**Try it**
Once the line with "lses.append(l)" is found in the entries below, print it and each following line exactly, stopping after the line with "D_MODEL, D_MODEL), D_MODEL"; print nothing else.

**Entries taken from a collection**
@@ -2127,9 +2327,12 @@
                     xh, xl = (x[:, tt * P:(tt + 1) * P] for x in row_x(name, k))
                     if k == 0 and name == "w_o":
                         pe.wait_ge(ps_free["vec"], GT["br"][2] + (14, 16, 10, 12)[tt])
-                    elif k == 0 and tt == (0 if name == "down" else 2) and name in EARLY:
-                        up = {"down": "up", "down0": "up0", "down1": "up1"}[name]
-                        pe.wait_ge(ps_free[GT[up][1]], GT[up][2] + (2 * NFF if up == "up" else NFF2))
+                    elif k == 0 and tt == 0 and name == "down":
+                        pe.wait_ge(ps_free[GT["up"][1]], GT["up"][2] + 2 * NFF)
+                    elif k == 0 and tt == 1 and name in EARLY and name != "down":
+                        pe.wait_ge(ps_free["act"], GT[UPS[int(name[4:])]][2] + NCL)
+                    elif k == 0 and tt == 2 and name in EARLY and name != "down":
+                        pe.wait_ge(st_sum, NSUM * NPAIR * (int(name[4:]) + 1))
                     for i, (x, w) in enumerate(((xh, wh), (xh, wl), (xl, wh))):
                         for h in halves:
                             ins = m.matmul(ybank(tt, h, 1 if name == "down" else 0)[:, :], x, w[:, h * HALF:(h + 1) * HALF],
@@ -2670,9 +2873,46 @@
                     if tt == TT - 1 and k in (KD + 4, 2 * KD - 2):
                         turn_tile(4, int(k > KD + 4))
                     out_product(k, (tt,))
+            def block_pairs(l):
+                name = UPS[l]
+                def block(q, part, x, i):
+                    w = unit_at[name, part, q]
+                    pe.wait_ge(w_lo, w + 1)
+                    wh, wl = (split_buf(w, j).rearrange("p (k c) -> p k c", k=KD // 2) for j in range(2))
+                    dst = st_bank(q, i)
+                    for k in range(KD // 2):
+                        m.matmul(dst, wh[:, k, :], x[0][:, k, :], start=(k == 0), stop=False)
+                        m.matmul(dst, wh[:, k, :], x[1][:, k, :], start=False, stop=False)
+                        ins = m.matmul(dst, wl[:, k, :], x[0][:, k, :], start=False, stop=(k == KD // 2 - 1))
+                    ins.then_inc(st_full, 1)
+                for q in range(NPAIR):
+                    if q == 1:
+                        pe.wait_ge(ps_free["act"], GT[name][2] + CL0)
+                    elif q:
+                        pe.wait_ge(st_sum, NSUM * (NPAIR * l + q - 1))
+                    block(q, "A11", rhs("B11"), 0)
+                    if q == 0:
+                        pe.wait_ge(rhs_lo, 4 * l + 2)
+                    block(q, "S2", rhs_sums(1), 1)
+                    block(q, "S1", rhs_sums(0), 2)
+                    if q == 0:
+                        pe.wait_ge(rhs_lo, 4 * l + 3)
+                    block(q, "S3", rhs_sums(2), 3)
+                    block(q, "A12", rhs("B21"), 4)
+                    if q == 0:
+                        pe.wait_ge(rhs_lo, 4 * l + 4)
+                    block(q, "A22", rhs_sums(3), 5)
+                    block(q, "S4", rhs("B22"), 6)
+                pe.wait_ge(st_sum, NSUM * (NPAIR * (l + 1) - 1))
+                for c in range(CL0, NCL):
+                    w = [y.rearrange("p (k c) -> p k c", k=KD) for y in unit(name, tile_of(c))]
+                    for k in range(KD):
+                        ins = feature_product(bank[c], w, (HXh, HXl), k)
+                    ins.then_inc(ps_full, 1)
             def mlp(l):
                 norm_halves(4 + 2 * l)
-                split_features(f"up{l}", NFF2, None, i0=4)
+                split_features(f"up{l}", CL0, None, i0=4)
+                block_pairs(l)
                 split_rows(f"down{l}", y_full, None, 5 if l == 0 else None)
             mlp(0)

--

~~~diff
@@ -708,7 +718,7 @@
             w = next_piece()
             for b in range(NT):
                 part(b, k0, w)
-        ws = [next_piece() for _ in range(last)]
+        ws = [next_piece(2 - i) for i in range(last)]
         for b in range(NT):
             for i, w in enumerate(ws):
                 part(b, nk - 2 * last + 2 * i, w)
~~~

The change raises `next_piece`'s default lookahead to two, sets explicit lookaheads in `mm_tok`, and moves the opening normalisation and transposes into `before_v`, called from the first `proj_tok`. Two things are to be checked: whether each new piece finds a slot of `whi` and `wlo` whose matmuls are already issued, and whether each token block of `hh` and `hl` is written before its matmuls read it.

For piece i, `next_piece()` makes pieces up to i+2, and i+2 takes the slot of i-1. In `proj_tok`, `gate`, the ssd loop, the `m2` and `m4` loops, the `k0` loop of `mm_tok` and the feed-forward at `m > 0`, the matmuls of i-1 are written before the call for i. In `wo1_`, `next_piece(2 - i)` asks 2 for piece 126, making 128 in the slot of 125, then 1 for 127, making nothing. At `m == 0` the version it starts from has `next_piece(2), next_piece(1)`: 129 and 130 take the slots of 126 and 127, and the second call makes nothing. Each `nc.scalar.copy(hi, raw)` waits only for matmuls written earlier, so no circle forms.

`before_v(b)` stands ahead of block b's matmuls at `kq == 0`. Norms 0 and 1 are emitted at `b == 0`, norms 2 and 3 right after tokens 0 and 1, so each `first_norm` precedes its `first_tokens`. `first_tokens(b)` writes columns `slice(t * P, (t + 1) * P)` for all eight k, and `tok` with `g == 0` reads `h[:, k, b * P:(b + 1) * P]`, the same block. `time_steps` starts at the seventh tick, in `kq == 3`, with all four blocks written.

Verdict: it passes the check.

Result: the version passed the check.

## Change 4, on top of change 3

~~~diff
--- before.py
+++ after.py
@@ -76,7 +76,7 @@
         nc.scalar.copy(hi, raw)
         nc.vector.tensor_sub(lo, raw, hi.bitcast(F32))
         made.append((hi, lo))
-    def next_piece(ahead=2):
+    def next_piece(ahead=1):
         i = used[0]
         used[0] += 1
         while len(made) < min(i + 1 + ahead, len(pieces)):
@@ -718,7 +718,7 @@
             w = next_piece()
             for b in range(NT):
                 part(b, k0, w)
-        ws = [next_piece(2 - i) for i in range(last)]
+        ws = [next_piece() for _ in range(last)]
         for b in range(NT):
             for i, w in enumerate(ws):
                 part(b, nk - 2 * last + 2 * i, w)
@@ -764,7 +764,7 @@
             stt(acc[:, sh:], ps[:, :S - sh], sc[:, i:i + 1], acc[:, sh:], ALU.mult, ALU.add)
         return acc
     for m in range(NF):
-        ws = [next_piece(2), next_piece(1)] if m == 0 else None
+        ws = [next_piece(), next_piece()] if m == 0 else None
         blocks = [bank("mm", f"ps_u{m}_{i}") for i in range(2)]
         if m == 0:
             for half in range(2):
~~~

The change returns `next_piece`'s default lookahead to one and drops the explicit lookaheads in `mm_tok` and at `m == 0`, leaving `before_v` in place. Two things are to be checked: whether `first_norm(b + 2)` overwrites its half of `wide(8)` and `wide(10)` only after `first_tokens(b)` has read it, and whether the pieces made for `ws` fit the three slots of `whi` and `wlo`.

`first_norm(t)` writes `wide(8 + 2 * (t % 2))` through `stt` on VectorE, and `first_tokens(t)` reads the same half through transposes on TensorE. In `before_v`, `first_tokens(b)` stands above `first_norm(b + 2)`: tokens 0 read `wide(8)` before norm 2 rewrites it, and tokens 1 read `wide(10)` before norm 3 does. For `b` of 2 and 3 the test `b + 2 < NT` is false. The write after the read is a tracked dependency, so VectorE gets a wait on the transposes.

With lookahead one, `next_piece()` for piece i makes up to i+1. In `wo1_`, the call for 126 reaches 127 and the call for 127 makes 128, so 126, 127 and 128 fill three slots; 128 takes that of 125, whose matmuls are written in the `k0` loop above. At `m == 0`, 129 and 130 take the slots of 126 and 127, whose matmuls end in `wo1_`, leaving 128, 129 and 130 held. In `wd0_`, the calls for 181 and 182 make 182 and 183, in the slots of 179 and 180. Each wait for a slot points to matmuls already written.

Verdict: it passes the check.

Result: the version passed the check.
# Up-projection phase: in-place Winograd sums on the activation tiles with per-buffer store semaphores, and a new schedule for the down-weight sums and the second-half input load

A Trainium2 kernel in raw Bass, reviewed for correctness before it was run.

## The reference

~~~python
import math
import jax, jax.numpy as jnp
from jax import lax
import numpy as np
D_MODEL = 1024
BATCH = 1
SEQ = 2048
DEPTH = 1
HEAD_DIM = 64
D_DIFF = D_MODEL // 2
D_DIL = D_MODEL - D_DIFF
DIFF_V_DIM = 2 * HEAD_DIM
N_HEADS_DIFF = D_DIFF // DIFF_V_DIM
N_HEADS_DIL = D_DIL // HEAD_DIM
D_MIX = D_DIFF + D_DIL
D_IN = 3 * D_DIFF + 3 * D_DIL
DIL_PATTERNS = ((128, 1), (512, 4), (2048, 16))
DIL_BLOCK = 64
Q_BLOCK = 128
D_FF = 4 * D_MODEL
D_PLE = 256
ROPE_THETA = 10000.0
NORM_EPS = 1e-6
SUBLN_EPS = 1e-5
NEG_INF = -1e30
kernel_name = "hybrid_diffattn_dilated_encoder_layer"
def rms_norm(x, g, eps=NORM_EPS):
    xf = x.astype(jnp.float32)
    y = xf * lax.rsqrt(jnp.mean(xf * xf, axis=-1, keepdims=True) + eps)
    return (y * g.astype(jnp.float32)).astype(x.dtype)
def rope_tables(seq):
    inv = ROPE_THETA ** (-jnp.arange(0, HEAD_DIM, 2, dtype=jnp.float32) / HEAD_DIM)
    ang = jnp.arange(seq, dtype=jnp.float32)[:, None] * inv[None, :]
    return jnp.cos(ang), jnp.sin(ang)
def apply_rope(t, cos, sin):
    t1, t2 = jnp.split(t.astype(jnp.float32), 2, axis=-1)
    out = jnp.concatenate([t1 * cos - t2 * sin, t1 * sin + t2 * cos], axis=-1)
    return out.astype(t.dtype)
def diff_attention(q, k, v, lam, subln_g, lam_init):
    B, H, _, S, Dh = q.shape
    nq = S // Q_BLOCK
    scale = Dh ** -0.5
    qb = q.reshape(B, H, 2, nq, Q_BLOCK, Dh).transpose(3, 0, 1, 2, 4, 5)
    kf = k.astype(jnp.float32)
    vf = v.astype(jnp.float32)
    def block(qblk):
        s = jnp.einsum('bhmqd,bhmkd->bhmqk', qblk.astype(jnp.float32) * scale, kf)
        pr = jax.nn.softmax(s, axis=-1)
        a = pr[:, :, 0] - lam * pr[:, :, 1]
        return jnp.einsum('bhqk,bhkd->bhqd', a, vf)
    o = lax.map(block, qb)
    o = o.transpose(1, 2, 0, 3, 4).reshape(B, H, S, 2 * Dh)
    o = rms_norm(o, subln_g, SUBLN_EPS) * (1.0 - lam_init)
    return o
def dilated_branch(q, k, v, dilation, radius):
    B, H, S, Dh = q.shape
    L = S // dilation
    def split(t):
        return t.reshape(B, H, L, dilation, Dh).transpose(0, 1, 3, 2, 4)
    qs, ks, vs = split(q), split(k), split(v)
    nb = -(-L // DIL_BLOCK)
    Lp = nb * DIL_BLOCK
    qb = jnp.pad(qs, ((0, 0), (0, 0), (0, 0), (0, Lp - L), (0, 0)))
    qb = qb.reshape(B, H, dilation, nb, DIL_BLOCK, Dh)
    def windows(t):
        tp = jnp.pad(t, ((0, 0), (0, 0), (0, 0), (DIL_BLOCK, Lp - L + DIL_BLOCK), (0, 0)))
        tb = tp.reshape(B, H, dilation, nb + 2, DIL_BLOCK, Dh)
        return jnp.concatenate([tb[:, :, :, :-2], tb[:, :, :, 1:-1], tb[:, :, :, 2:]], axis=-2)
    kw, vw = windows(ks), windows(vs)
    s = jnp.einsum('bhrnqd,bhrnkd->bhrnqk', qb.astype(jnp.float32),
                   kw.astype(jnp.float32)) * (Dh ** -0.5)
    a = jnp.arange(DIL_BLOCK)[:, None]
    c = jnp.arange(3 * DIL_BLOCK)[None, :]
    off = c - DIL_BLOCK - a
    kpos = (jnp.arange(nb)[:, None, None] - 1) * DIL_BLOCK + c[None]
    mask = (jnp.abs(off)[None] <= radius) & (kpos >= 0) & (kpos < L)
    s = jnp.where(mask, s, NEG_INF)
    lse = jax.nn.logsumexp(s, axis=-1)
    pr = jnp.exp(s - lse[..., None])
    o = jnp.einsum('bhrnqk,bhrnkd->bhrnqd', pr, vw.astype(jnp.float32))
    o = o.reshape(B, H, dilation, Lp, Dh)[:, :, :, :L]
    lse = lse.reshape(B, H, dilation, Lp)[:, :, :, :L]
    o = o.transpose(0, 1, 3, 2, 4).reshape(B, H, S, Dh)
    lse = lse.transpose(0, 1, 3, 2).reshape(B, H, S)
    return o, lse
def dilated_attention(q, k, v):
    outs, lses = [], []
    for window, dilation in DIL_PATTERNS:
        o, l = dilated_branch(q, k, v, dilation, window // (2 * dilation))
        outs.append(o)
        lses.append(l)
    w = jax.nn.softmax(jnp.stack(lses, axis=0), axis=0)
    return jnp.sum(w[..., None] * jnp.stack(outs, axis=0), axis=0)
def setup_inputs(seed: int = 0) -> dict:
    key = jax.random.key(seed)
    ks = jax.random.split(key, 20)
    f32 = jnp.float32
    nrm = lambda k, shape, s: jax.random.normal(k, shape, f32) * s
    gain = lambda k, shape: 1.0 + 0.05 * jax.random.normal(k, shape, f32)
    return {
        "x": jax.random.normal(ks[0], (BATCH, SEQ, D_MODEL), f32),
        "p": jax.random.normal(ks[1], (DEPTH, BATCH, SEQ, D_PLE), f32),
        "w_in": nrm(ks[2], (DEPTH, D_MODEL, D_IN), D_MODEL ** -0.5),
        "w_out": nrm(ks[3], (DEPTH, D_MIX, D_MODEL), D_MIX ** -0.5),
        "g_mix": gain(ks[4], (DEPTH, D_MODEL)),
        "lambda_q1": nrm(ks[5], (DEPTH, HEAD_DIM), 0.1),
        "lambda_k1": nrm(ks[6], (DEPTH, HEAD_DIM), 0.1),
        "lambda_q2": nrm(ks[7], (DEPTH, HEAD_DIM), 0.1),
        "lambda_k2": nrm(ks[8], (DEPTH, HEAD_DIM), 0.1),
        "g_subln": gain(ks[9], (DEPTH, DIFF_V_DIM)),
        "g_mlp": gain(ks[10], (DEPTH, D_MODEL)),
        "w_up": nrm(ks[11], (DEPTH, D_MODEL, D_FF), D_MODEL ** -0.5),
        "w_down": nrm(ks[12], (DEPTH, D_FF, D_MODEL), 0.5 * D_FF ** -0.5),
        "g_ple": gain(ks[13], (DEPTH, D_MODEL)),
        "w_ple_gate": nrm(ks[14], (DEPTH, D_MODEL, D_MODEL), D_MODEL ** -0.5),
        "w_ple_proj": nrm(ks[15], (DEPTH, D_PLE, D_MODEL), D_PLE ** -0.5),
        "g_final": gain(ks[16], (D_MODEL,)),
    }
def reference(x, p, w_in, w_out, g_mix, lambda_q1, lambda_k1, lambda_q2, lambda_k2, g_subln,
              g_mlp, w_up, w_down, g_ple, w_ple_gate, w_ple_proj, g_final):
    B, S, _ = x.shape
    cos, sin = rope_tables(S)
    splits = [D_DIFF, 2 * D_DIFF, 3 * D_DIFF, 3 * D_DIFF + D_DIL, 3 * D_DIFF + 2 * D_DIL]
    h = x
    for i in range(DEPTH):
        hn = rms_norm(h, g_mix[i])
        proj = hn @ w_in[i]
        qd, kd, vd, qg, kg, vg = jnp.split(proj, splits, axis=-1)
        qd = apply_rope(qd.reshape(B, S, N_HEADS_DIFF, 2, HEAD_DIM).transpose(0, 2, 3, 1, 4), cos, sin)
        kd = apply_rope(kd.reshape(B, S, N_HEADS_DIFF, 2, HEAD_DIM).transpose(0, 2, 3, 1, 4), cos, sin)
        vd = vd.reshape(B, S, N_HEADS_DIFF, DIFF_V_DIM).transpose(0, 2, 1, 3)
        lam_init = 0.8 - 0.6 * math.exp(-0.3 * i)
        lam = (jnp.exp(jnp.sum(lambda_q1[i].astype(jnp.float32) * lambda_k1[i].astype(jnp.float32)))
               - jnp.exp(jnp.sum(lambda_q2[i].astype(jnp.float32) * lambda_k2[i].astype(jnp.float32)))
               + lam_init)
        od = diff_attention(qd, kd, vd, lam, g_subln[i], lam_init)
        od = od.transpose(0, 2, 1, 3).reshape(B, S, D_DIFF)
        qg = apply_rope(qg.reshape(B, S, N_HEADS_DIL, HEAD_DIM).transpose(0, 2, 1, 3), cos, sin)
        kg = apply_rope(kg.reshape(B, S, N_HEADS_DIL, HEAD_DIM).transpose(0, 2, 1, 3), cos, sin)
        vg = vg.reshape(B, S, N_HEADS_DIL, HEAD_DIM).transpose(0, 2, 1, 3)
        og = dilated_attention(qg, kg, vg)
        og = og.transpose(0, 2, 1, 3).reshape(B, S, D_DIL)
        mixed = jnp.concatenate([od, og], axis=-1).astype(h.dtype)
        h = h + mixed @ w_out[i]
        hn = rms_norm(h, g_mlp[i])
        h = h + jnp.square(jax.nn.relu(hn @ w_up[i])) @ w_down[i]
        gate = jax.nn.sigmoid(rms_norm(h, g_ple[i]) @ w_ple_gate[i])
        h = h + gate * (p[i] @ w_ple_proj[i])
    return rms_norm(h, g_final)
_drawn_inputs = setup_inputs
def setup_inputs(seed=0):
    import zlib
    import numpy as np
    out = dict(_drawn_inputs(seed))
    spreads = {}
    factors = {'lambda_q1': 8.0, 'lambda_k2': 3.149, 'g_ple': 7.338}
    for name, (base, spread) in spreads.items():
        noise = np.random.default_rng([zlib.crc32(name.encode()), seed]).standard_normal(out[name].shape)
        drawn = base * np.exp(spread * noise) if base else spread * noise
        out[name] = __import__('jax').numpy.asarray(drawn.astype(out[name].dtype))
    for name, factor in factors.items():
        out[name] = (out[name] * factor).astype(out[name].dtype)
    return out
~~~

**Written response**
        lses.append(l)
    w = jax.nn.softmax(jnp.stack(lses, axis=0), axis=0)
    return jnp.sum(w[..., None] * jnp.stack(outs, axis=0), axis=0)
def setup_inputs(seed: int = 0) -> dict:
    key = jax.random.key(seed)
    ks = jax.random.split(key, 20)
    f32 = jnp.float32
    nrm = lambda k, shape, s: jax.random.normal(k, shape, f32) * s
    gain = lambda k, shape: 1.0 + 0.05 * jax.random.normal(k, shape, f32)
    return {
        "x": jax.random.normal(ks[0], (BATCH, SEQ, D_MODEL), f32),
        "p": jax.random.normal(ks[1], (DEPTH, BATCH, SEQ, D_PLE), f32),
        "w_in": nrm(ks[2], (DEPTH, D_MODEL, D_IN), D_MODEL ** -0.5),
        "w_out": nrm(ks[3], (DEPTH, D_MIX, D_MODEL), D_MIX ** -0.5),
        "g_mix": gain(ks[4], (DEPTH, D_MODEL)),
        "lambda_q1": nrm(ks[5], (DEPTH, HEAD_DIM), 0.1),
        "lambda_k1": nrm(ks[6], (DEPTH, HEAD_DIM), 0.1),
        "lambda_q2": nrm(ks[7], (DEPTH, HEAD_DIM), 0.1),
        "lambda_k2": nrm(ks[8], (DEPTH, HEAD_DIM), 0.1),
        "g_subln": gain(ks[9], (DEPTH, DIFF_V_DIM)),
        "g_mlp": gain(ks[10], (DEPTH, D_MODEL)),
        "w_up": nrm(ks[11], (DEPTH, D_MODEL, D_FF), D_MODEL ** -0.5),
        "w_down": nrm(ks[12], (DEPTH, D_FF, D_MODEL), 0.5 * D_FF ** -0.5),
        "g_ple": gain(ks[13], (DEPTH, D_MODEL)),
        "w_ple_gate": nrm(ks[14], (DEPTH, D_MODEL, D_MODEL), D_MODEL ** -0.5),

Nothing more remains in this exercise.